### [Exercise details]
Answer with the exact lines of the following material from the one containing "0, 1, early, h_count)" through the one containing "pe.wait_ge(norm_sum, 3 +", both end lines included.
-.-.-
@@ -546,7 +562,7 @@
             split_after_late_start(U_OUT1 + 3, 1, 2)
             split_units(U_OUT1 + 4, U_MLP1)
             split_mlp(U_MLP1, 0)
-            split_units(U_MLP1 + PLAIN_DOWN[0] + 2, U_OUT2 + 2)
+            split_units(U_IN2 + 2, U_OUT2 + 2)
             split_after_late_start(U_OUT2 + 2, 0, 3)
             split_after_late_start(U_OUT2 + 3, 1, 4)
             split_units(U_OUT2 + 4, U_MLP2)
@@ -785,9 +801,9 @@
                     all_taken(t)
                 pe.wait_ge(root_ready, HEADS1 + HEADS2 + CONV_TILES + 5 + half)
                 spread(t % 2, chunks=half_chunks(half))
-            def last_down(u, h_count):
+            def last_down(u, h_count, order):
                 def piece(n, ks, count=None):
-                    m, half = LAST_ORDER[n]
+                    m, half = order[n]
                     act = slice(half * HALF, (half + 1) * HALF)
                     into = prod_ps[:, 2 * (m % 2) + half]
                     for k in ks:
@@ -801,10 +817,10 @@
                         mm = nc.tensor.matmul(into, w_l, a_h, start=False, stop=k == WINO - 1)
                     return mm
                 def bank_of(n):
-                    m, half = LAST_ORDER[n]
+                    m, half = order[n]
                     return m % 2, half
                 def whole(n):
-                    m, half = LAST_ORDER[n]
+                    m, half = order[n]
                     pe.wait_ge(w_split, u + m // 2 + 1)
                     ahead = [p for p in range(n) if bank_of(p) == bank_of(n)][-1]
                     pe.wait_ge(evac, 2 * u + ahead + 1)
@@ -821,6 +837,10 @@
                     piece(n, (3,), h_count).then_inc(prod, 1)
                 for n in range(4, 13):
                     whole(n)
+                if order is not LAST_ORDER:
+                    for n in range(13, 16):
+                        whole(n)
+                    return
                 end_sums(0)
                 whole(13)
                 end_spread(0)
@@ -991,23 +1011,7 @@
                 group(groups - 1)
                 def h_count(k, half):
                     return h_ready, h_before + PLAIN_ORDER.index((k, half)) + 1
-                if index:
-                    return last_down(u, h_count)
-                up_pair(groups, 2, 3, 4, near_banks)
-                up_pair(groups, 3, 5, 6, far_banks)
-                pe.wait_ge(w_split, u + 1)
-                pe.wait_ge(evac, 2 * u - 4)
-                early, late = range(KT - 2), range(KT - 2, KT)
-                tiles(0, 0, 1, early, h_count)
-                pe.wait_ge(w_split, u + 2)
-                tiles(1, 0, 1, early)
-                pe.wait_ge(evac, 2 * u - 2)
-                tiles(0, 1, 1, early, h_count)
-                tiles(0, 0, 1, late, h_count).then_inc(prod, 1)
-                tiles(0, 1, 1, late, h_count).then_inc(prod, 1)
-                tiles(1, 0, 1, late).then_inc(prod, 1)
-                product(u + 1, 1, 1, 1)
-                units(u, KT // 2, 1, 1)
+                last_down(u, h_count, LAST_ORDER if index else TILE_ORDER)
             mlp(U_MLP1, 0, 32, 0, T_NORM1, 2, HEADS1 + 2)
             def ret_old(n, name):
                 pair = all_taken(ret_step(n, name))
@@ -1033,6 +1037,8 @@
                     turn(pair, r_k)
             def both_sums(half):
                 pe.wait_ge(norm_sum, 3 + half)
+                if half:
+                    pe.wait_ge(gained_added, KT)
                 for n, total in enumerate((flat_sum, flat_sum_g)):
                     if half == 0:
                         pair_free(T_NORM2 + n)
-.-.-
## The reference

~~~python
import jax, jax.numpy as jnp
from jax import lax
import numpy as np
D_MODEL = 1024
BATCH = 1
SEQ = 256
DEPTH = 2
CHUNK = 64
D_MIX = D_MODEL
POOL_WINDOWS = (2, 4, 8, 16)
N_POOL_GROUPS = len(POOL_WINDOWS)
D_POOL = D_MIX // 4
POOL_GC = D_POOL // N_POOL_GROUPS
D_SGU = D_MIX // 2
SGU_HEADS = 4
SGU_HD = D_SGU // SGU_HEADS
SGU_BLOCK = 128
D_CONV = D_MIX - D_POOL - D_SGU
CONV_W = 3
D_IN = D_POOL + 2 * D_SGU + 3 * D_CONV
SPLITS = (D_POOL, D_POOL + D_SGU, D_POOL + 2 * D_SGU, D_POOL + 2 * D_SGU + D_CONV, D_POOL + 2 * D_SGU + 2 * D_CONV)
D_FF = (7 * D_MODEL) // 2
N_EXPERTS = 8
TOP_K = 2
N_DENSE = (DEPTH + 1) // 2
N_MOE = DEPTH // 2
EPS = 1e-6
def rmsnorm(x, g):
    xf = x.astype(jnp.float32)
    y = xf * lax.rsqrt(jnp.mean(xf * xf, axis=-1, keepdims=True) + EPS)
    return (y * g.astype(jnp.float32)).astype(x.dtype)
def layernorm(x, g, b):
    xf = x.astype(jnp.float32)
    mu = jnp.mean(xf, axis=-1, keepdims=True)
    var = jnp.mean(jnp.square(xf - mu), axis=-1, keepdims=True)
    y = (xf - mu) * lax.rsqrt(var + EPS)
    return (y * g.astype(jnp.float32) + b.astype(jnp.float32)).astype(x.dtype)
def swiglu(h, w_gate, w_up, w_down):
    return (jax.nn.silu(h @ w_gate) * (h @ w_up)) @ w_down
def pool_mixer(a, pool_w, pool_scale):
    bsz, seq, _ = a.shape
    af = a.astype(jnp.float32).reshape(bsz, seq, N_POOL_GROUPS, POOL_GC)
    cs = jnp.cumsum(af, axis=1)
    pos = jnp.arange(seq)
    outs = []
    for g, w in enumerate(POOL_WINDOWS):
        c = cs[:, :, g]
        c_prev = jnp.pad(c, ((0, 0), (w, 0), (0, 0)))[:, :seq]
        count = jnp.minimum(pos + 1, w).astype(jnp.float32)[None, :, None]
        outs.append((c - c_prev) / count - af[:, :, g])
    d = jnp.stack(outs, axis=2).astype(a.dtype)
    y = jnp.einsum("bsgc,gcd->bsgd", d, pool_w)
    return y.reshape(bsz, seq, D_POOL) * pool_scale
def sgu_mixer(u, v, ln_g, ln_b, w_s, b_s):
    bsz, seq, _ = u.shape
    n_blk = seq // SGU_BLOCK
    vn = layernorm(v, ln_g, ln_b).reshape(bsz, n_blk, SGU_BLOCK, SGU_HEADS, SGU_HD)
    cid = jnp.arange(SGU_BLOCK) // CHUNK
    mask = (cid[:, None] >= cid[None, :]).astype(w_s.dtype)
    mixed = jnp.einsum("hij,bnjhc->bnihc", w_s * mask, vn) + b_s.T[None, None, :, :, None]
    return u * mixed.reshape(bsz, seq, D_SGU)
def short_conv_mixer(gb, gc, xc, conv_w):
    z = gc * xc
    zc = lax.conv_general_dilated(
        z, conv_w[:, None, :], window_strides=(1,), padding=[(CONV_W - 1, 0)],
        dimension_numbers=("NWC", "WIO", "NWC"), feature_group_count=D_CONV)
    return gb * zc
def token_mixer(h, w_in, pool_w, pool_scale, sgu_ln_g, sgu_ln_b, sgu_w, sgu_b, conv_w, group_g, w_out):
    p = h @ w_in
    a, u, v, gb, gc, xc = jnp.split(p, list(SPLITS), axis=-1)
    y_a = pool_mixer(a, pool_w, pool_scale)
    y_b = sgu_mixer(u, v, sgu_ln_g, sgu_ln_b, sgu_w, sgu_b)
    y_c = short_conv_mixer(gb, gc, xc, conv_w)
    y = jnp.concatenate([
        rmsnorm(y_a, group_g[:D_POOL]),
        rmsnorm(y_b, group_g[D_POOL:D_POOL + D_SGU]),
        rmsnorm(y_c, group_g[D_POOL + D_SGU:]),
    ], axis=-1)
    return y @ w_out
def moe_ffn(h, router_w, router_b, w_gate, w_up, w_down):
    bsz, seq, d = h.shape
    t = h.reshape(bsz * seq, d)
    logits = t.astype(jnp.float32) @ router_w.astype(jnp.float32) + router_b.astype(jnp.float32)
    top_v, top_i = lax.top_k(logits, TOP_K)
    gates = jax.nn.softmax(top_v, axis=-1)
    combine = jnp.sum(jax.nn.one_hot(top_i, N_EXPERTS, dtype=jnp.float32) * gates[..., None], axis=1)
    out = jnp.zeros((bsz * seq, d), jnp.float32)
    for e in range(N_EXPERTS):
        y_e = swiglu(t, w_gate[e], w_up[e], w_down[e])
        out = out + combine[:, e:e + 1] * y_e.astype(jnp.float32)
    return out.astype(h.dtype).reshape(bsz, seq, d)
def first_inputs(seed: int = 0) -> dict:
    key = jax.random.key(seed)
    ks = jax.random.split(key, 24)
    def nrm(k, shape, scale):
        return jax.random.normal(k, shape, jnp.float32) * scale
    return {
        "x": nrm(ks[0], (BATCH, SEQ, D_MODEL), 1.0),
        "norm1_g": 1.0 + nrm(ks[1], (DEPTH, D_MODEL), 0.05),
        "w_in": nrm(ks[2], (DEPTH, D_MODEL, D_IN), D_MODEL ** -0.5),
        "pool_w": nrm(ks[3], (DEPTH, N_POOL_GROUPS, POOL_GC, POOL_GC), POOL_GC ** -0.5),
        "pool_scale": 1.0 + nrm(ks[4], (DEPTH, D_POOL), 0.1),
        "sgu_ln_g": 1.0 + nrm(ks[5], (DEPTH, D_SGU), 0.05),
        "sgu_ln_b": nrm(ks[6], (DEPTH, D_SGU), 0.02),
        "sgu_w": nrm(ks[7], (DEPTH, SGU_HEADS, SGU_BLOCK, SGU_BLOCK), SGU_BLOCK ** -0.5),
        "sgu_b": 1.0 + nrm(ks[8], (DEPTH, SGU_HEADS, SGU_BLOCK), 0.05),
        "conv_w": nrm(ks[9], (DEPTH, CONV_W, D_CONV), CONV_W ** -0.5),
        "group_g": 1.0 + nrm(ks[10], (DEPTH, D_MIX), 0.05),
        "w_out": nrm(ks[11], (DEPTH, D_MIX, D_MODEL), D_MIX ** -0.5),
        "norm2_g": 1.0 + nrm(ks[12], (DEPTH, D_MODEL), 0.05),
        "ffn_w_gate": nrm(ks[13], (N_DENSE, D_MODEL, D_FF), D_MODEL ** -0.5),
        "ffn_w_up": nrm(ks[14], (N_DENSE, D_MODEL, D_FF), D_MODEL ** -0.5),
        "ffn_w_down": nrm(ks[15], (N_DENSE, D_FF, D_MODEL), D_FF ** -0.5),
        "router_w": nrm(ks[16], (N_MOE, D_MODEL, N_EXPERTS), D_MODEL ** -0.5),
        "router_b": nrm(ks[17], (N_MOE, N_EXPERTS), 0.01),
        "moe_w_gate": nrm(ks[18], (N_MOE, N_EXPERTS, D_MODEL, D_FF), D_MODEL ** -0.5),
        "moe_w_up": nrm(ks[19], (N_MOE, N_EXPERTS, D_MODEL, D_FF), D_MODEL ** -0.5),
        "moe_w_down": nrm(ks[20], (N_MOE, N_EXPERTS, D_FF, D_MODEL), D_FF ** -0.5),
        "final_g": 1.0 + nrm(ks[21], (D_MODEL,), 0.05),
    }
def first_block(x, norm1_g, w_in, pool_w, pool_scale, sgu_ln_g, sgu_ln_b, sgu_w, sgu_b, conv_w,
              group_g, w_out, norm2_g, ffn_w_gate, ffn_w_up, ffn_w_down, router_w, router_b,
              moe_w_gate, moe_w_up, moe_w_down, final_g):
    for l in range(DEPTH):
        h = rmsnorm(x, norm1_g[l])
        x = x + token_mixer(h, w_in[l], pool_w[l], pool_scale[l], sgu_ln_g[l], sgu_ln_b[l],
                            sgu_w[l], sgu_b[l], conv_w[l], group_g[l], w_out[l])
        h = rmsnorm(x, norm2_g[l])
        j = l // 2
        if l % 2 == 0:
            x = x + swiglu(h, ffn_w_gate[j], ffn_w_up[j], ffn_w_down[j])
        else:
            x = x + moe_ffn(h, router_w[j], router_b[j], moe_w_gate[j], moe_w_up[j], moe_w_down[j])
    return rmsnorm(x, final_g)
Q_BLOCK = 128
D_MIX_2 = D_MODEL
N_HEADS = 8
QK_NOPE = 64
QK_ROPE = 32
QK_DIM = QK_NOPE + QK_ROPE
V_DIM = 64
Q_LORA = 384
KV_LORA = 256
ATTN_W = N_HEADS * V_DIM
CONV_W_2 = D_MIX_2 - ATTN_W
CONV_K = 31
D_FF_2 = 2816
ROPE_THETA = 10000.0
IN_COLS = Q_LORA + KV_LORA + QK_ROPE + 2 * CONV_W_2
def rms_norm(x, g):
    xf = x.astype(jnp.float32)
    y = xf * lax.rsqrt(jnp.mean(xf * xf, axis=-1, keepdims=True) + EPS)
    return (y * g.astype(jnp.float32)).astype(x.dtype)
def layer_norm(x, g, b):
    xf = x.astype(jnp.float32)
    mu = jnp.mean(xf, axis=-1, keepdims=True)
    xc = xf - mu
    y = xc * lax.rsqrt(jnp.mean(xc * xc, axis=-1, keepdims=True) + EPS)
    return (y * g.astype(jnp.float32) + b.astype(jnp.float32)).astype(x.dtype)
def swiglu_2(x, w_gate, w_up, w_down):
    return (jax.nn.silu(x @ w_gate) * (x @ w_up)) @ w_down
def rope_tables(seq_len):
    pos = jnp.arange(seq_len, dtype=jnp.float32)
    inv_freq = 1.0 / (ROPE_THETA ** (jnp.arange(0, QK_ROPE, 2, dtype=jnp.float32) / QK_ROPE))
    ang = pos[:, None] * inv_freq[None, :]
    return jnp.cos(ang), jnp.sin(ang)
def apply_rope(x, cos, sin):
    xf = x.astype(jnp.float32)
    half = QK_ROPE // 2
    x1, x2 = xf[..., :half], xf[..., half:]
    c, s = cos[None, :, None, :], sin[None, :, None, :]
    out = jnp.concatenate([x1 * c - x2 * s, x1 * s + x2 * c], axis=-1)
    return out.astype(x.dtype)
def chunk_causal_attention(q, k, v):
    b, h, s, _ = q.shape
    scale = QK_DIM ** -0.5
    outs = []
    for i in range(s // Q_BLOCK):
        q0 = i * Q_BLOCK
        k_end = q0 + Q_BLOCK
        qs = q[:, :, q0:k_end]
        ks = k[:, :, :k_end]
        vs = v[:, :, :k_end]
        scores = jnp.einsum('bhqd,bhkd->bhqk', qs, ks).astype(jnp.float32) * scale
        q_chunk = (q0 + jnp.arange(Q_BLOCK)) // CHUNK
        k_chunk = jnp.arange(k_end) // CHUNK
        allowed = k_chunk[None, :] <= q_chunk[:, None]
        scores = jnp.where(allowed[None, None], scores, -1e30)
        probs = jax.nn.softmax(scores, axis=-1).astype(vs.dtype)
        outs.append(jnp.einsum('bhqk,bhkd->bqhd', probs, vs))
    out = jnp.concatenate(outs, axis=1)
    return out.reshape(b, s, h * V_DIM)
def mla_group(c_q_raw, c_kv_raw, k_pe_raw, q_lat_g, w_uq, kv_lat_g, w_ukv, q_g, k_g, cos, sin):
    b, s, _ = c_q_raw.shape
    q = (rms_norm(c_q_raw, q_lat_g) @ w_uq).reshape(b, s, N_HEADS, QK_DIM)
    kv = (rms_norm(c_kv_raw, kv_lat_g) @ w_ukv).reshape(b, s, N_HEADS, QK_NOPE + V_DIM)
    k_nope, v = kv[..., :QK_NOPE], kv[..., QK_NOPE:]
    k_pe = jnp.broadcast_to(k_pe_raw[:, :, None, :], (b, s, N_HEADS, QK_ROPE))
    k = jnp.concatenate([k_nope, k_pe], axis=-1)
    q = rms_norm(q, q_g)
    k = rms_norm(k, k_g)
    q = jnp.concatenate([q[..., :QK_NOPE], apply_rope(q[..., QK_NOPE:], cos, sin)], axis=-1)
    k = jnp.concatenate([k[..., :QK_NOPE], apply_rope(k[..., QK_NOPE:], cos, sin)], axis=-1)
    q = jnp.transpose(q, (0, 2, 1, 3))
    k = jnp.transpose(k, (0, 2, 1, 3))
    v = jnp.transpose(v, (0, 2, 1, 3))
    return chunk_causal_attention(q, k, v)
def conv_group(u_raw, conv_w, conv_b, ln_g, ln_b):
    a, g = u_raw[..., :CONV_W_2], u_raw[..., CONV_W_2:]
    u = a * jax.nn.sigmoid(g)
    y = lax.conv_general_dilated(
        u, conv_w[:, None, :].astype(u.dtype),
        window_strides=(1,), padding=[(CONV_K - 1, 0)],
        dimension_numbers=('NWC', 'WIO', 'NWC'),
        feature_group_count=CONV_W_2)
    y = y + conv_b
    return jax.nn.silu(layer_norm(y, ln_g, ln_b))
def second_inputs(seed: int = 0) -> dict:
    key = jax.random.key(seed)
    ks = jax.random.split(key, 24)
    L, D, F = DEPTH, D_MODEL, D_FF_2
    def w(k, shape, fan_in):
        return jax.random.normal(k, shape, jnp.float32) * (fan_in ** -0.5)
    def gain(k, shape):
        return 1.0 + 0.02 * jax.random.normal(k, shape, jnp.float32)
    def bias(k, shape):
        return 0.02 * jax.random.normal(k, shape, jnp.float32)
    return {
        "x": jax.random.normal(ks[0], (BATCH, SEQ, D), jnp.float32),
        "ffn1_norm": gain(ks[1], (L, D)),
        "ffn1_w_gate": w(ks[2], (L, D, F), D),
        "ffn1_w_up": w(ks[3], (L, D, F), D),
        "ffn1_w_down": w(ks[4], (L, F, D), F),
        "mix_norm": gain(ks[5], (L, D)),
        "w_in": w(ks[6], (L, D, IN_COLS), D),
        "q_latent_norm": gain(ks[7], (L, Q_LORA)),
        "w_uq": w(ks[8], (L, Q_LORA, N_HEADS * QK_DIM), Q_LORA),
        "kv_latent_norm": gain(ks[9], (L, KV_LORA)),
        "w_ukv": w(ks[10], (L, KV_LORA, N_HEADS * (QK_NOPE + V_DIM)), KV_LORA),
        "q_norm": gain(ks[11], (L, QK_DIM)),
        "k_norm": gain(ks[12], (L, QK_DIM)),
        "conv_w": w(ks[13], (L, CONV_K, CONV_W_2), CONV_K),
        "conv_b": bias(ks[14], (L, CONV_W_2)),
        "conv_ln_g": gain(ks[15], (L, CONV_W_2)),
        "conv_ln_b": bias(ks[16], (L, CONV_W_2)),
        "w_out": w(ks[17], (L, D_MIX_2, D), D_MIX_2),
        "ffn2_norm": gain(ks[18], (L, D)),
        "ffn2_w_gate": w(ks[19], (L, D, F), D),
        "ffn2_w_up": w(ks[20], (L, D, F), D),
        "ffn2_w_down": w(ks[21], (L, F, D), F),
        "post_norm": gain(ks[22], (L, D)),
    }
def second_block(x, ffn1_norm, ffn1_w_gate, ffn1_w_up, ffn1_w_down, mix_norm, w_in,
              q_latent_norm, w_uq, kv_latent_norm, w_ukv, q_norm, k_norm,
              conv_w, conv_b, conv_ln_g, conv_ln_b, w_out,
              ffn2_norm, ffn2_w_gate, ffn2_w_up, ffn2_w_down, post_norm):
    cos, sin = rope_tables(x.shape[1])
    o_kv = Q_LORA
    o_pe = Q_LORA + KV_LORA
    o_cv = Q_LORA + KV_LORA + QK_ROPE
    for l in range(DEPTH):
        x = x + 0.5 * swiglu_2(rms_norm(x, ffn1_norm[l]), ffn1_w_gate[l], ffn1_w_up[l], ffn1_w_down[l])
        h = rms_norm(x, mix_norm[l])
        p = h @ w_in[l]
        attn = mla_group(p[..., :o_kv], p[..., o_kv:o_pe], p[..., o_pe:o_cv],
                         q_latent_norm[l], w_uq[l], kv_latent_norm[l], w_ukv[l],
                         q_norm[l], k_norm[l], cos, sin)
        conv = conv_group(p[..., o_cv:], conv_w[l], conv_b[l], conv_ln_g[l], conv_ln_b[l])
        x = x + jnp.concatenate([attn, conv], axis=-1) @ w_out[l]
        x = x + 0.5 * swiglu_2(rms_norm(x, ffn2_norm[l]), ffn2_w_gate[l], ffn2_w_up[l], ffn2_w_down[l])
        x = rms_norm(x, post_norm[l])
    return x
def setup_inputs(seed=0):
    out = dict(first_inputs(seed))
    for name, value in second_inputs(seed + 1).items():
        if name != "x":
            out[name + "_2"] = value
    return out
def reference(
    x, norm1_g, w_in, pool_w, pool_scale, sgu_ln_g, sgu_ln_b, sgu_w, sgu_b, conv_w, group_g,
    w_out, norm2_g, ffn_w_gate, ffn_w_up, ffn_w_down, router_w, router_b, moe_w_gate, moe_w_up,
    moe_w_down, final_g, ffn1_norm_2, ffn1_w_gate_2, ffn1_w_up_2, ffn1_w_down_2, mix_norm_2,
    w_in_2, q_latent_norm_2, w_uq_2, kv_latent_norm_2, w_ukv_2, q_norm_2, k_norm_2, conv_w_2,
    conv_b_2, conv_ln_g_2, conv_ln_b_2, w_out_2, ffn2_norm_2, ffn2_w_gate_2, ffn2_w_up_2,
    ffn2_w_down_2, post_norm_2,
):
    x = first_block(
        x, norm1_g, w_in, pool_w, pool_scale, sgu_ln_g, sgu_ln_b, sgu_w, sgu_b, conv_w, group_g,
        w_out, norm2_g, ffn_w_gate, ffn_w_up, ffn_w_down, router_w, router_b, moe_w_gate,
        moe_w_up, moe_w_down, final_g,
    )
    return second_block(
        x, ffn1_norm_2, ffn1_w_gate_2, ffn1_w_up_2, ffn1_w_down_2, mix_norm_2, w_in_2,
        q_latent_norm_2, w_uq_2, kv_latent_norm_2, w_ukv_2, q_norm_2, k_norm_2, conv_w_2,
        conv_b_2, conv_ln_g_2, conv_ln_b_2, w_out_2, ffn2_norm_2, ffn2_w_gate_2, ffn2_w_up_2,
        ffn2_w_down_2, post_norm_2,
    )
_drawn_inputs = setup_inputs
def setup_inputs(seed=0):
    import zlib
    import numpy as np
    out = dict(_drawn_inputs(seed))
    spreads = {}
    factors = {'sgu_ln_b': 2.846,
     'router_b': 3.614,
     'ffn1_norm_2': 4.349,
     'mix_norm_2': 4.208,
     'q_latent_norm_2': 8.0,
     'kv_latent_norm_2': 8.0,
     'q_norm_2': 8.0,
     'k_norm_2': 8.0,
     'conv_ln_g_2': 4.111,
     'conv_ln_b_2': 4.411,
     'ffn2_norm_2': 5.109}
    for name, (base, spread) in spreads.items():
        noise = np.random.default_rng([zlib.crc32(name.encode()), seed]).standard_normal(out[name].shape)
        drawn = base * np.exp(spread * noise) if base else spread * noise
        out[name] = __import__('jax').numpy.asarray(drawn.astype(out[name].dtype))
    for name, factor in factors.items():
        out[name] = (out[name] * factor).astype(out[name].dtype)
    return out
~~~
-.-.-
### [Exercise response]
-                tiles(0, 0, 1, early, h_count)
-                pe.wait_ge(w_split, u + 2)
-                tiles(1, 0, 1, early)
-                pe.wait_ge(evac, 2 * u - 2)
-                tiles(0, 1, 1, early, h_count)
-                tiles(0, 0, 1, late, h_count).then_inc(prod, 1)
-                tiles(0, 1, 1, late, h_count).then_inc(prod, 1)
-                tiles(1, 0, 1, late).then_inc(prod, 1)
-                product(u + 1, 1, 1, 1)
-                units(u, KT // 2, 1, 1)
+                last_down(u, h_count, LAST_ORDER if index else TILE_ORDER)
             mlp(U_MLP1, 0, 32, 0, T_NORM1, 2, HEADS1 + 2)
             def ret_old(n, name):
                 pair = all_taken(ret_step(n, name))
@@ -1033,6 +1037,8 @@
                     turn(pair, r_k)
             def both_sums(half):
                 pe.wait_ge(norm_sum, 3 + half)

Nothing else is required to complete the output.